"""
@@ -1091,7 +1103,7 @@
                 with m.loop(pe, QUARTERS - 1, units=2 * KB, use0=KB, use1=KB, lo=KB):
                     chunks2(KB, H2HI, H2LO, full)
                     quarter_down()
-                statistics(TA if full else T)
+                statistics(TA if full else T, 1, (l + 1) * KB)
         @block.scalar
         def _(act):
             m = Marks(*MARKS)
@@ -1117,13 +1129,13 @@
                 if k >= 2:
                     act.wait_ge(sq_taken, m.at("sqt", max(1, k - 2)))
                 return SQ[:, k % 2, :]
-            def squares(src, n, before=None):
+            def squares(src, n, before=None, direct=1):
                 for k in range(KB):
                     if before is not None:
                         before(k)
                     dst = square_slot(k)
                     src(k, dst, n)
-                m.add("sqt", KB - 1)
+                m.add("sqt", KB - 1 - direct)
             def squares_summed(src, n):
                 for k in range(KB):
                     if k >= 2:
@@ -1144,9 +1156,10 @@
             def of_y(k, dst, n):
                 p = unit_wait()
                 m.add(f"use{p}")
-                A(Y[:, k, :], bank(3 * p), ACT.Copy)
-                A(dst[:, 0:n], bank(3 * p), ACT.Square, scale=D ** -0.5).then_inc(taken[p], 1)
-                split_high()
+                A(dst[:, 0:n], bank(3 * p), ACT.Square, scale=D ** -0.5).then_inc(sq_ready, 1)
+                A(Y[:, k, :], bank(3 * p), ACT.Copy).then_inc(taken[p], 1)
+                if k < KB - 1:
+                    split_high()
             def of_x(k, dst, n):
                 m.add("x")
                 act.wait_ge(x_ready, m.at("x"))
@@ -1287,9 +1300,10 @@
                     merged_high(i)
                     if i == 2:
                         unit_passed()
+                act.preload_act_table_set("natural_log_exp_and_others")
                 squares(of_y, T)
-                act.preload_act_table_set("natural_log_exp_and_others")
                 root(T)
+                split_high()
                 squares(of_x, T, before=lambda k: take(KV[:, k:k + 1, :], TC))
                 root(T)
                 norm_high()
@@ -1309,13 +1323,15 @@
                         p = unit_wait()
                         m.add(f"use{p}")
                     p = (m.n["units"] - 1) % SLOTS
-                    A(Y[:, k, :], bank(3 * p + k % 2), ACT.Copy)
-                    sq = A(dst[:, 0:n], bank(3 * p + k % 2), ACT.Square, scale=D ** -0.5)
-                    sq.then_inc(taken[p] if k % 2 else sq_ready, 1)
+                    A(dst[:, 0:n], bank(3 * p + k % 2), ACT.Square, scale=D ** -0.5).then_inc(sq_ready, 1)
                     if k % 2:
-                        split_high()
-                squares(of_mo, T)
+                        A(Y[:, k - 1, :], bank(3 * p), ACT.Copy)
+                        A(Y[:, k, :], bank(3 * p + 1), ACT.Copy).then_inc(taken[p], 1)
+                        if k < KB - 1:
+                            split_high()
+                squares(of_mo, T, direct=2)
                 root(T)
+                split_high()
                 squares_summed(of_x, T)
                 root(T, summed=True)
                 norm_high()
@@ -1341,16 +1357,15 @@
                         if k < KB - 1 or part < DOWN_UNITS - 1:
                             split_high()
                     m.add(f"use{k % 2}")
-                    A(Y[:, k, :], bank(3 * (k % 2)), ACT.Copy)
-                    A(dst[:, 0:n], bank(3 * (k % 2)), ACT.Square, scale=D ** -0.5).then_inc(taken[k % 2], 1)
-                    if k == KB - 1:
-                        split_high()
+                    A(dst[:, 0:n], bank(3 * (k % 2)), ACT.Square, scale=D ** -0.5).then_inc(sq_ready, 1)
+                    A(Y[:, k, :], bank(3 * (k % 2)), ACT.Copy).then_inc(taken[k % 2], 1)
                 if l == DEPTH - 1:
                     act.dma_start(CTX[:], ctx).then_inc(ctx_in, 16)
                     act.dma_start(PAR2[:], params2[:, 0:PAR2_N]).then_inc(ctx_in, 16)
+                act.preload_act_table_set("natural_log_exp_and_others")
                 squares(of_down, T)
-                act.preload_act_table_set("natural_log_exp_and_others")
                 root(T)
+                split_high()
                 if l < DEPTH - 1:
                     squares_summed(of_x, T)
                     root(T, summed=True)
"""
Collect the lines of the data that carry the word "statistics".

-                statistics(TA if full else T)
+                statistics(TA if full else T, 1, (l + 1) * KB)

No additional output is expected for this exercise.